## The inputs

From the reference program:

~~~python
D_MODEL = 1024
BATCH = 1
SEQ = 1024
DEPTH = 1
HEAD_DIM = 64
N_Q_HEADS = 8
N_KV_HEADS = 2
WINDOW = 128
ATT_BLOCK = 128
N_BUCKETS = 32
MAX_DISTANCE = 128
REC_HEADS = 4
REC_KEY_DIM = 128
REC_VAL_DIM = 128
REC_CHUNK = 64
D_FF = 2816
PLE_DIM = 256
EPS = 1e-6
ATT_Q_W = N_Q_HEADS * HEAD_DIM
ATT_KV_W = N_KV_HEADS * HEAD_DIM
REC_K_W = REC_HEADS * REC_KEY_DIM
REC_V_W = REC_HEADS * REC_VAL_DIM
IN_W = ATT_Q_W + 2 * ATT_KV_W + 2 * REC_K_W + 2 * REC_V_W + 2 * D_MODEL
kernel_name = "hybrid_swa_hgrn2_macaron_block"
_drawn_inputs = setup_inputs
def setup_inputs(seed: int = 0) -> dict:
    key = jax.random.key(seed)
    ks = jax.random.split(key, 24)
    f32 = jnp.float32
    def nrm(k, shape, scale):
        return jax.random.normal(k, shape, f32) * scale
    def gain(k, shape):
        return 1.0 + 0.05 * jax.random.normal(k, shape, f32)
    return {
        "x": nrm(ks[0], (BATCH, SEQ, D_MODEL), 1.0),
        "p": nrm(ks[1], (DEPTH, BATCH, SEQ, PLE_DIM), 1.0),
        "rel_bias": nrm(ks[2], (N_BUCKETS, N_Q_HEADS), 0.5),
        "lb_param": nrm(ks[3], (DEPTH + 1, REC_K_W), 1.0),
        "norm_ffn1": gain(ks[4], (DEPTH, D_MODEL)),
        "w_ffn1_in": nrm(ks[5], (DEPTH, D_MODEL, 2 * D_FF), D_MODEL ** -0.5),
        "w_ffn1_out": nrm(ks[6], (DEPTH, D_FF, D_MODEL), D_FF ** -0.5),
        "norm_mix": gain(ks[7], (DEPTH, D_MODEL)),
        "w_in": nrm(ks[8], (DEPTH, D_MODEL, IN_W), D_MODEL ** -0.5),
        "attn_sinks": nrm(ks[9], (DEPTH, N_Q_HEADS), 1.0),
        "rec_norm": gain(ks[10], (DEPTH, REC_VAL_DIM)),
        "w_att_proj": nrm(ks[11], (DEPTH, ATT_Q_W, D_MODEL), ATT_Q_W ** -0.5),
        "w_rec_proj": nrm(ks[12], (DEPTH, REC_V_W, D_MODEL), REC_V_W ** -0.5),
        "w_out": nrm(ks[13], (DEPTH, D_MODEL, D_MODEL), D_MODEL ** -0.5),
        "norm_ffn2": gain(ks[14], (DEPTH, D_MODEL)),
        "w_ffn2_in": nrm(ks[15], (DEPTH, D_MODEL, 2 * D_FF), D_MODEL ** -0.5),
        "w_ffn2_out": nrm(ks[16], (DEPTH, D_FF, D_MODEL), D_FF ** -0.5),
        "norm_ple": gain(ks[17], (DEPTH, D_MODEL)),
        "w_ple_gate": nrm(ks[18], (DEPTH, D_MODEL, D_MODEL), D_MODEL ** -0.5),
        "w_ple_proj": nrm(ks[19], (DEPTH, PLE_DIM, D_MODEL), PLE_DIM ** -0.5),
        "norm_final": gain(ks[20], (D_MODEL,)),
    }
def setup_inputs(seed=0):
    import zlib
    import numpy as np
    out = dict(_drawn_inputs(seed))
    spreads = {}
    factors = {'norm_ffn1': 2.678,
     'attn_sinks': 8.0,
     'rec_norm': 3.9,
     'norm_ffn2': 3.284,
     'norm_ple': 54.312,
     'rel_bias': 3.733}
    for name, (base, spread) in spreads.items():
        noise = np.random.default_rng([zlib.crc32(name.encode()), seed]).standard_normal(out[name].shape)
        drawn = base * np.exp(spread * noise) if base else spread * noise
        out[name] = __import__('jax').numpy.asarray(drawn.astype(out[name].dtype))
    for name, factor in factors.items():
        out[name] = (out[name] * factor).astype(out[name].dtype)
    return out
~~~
......
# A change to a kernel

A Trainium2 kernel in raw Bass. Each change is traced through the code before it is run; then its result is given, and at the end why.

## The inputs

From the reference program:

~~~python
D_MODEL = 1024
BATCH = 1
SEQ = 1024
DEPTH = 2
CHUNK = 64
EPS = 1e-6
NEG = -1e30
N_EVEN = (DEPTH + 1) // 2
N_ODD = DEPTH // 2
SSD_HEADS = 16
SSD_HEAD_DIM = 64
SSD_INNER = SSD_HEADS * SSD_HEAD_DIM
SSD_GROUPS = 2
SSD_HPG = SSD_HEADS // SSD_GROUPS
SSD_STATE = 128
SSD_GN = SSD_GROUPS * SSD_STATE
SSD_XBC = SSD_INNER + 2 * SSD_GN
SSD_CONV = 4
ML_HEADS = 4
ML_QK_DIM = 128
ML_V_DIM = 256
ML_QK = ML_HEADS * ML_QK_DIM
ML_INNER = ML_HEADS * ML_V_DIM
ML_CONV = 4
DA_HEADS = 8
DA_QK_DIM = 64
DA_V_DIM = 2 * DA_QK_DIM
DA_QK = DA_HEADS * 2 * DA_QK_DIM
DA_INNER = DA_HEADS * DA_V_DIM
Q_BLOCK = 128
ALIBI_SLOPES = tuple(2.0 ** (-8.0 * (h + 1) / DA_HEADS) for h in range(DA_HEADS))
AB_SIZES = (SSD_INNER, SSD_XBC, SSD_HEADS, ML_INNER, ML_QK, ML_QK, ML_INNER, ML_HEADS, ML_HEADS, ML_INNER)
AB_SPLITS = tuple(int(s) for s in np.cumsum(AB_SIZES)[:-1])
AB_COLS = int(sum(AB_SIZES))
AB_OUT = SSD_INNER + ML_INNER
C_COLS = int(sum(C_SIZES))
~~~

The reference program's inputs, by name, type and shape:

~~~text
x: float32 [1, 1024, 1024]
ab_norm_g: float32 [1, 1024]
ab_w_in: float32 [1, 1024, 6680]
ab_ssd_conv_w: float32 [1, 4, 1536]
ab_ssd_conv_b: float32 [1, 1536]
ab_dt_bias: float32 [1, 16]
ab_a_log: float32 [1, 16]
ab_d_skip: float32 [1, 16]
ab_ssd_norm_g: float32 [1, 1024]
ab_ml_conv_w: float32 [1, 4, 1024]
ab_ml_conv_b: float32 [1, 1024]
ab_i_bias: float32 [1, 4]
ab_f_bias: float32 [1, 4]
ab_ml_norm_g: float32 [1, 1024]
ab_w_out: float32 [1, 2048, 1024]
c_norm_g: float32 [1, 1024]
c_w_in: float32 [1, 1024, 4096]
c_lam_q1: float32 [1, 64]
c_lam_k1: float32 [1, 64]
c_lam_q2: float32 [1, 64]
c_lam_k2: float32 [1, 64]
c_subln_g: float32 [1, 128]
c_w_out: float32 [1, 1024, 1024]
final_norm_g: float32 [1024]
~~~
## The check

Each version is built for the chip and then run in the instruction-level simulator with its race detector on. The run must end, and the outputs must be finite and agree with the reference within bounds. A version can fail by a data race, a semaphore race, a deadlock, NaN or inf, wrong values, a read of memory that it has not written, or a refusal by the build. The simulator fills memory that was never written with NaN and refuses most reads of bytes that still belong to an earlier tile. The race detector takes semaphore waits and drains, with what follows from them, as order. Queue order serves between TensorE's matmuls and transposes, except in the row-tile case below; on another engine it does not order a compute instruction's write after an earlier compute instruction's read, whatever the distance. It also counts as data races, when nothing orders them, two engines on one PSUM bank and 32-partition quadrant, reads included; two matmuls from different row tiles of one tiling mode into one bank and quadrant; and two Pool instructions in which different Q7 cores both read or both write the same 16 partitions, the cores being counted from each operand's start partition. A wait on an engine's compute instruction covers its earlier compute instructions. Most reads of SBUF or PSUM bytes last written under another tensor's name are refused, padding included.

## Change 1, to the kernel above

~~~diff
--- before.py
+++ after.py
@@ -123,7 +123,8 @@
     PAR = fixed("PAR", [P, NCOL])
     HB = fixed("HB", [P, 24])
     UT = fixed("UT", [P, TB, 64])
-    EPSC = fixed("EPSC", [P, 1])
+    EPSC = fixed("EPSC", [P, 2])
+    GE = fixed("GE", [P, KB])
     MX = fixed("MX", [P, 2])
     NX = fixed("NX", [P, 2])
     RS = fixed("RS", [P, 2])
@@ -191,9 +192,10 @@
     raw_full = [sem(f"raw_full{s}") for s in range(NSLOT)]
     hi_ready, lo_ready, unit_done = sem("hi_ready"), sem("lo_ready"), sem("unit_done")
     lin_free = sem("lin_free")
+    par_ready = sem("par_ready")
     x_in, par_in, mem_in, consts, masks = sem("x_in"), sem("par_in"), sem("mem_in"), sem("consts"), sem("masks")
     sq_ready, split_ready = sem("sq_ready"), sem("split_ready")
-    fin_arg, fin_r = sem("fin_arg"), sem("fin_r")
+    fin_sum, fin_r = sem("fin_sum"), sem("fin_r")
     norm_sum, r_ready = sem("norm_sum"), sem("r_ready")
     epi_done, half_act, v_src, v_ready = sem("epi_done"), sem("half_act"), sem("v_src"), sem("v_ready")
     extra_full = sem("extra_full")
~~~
......
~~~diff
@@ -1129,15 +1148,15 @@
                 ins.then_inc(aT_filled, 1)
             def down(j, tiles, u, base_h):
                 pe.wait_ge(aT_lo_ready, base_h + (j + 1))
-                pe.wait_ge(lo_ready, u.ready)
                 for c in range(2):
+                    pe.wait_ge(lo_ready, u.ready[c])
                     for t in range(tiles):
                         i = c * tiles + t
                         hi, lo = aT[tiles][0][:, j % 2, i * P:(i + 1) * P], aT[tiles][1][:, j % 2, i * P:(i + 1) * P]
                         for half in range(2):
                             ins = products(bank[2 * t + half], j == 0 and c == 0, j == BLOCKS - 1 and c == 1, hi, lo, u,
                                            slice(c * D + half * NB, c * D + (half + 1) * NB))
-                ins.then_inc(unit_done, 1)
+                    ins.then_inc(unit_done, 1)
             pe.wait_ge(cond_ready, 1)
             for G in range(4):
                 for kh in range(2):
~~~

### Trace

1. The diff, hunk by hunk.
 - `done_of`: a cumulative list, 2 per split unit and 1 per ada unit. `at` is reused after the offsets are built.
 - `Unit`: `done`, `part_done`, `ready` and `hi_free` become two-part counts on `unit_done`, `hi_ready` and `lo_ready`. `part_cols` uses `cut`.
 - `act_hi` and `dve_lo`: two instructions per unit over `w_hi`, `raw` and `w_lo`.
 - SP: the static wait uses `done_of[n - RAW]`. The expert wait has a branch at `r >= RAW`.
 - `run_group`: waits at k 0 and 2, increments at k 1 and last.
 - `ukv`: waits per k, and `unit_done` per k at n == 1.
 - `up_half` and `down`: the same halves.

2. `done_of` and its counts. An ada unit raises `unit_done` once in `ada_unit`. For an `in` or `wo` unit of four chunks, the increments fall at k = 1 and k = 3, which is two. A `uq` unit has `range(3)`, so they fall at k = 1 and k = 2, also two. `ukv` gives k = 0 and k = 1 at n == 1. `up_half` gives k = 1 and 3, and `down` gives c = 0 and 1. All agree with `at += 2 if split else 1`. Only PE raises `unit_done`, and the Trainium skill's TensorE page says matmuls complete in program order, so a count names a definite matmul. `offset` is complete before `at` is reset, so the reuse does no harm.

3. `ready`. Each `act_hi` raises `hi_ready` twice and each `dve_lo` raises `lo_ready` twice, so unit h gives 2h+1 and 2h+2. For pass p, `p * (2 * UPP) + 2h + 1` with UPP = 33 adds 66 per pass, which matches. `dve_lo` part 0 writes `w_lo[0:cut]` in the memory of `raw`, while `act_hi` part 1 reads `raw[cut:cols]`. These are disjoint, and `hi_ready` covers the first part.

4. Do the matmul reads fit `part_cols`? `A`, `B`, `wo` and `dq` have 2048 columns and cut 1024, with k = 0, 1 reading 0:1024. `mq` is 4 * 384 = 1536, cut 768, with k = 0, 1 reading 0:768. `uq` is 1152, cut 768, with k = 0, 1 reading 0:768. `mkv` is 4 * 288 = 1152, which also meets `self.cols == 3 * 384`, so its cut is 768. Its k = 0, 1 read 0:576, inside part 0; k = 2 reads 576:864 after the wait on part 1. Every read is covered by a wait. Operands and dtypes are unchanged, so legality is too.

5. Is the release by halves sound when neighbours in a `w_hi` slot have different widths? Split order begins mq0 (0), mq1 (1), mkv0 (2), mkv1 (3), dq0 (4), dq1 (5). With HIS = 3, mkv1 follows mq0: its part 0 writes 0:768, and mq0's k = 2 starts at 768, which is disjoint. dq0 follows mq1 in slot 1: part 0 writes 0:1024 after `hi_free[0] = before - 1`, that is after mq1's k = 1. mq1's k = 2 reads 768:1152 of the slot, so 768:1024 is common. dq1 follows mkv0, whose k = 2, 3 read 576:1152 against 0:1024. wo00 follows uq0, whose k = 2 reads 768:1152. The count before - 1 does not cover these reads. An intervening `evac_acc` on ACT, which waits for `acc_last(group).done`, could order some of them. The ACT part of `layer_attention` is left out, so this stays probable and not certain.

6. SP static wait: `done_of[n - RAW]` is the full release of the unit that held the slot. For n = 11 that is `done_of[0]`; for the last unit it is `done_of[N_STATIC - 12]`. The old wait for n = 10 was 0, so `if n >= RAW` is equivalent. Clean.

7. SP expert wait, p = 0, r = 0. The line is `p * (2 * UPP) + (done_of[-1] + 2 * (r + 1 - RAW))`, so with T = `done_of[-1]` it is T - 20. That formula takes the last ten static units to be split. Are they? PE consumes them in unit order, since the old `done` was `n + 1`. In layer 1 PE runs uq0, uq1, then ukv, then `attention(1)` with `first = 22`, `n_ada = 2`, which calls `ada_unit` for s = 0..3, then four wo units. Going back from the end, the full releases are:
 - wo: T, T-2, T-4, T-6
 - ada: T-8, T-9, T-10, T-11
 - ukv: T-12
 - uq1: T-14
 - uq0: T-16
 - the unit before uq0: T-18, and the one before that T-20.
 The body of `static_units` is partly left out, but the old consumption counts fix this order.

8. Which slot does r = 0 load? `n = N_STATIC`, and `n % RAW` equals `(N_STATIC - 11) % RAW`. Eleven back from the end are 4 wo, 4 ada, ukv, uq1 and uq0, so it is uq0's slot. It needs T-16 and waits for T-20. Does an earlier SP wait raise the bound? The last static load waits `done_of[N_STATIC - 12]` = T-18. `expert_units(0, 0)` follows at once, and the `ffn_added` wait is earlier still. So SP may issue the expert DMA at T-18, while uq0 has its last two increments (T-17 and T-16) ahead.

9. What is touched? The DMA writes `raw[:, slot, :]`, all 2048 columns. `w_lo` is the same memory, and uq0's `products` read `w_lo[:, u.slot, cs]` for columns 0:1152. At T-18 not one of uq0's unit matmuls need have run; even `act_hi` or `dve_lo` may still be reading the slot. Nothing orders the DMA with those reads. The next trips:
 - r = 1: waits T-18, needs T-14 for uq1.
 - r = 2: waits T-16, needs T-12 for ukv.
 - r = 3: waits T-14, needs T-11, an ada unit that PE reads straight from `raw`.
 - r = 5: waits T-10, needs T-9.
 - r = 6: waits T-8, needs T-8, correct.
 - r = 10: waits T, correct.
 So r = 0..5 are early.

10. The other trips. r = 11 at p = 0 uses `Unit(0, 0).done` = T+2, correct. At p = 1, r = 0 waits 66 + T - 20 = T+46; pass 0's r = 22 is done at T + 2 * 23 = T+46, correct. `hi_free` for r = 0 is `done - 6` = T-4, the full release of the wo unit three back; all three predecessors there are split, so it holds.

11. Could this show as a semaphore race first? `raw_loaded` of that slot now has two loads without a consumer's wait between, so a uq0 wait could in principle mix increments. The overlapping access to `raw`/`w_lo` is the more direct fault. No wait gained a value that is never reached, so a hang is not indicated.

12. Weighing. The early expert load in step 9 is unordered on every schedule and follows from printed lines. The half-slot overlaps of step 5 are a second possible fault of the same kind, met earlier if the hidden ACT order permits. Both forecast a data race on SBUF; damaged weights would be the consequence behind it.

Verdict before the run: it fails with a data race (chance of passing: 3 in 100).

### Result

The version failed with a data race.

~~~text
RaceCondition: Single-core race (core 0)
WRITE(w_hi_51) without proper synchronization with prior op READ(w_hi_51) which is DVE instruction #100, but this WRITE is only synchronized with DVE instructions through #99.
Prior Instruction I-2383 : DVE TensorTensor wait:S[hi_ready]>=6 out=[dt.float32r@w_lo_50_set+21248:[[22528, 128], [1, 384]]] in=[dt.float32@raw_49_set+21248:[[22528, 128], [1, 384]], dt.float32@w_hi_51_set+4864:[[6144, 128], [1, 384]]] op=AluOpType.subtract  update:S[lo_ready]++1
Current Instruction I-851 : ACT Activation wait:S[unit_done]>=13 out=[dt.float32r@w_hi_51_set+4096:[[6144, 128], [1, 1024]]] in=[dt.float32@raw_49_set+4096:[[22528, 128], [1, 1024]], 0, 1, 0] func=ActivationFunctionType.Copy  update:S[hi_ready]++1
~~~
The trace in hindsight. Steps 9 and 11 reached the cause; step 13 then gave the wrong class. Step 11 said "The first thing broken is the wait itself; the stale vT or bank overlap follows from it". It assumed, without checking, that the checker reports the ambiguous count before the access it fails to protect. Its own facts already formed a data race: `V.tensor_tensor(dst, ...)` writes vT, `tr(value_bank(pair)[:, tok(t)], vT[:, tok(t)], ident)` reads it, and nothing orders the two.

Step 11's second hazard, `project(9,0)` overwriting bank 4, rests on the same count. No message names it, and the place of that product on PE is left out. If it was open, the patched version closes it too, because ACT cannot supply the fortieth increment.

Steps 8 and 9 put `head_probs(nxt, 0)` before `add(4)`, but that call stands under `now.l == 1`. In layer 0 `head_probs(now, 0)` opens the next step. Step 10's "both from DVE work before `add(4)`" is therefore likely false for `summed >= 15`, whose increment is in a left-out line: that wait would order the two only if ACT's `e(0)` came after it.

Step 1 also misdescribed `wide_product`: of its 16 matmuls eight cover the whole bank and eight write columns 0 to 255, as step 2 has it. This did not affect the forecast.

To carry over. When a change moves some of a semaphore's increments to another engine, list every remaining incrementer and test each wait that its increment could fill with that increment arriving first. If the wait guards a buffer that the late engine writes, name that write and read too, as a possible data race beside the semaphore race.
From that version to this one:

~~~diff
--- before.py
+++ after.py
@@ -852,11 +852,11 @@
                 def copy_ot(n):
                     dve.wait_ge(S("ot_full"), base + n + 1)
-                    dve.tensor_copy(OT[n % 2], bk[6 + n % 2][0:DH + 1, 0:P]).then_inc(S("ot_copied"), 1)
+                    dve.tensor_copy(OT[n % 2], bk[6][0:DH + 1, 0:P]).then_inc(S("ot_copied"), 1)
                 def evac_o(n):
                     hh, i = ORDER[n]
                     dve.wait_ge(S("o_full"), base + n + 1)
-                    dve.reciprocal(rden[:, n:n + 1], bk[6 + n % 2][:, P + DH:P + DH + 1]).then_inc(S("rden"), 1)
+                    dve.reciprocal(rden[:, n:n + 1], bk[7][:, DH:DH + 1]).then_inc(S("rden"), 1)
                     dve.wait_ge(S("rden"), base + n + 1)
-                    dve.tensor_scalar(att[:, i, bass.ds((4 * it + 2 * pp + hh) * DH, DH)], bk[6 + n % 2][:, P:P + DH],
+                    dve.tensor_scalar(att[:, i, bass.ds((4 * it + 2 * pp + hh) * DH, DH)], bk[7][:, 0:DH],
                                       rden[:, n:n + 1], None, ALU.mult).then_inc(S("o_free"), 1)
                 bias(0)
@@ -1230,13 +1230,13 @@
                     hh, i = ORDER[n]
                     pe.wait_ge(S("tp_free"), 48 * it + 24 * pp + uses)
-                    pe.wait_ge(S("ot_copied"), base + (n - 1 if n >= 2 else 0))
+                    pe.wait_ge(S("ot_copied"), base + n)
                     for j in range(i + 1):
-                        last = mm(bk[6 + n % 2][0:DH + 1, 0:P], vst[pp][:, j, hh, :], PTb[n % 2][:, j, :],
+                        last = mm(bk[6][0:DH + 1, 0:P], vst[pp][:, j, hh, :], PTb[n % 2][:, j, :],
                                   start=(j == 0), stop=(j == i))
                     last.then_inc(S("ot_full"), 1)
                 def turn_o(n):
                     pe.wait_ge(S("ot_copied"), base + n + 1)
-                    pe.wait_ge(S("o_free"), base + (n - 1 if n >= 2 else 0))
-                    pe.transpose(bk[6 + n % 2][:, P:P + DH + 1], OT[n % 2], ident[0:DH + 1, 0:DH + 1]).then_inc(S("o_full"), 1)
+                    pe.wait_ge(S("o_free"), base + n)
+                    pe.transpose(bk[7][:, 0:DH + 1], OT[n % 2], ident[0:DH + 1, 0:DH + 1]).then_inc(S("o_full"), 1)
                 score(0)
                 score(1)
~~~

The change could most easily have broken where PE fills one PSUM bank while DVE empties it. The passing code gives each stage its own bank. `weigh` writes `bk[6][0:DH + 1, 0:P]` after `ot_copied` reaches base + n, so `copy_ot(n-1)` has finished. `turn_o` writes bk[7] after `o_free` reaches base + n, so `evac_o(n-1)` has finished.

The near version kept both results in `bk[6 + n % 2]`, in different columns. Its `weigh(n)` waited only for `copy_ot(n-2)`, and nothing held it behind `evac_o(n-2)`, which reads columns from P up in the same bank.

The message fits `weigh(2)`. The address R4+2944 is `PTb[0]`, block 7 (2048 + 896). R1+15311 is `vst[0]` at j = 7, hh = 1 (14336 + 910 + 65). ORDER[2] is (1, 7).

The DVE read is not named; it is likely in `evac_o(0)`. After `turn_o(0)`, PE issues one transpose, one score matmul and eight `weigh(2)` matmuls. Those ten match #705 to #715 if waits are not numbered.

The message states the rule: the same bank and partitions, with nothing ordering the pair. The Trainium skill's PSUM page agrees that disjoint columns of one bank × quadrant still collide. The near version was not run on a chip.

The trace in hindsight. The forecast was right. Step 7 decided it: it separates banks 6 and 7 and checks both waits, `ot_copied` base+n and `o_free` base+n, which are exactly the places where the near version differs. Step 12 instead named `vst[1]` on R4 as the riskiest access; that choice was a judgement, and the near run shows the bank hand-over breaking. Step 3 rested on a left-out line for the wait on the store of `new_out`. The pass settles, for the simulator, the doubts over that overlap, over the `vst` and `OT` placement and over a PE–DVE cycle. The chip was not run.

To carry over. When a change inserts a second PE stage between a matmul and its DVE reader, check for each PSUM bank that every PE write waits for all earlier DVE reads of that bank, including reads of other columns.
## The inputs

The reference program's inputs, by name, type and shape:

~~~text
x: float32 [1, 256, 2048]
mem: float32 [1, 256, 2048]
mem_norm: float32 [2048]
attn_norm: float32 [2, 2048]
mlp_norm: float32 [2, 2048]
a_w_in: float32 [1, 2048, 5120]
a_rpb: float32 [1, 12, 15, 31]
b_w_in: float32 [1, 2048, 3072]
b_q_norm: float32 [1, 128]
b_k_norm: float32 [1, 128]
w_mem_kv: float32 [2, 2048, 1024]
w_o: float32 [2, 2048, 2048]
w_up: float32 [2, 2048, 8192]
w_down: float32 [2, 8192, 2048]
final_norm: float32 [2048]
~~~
......
EXERCISE:
Exact duplication is required for the lines above, from the line that contains "- r = 6: waits T-8, needs T-8, correct." to the line that contains "RaceCondition: Single-core race (core 0)", inclusive; omit all others.

RESULT:
 - r = 6: waits T-8, needs T-8, correct.
 - r = 10: waits T, correct.
 So r = 0..5 are early.

10. The other trips. r = 11 at p = 0 uses `Unit(0, 0).done` = T+2, correct. At p = 1, r = 0 waits 66 + T - 20 = T+46; pass 0's r = 22 is done at T + 2 * 23 = T+46, correct. `hi_free` for r = 0 is `done - 6` = T-4, the full release of the wo unit three back; all three predecessors there are split, so it holds.

11. Could this show as a semaphore race first? `raw_loaded` of that slot now has two loads without a consumer's wait between, so a uq0 wait could in principle mix increments. The overlapping access to `raw`/`w_lo` is the more direct fault. No wait gained a value that is never reached, so a hang is not indicated.

12. Weighing. The early expert load in step 9 is unordered on every schedule and follows from printed lines. The half-slot overlaps of step 5 are a second possible fault of the same kind, met earlier if the hidden ACT order permits. Both forecast a data race on SBUF; damaged weights would be the consequence behind it.

Verdict before the run: it fails with a data race (chance of passing: 3 in 100).

### Result

The version failed with a data race.

~~~text
RaceCondition: Single-core race (core 0)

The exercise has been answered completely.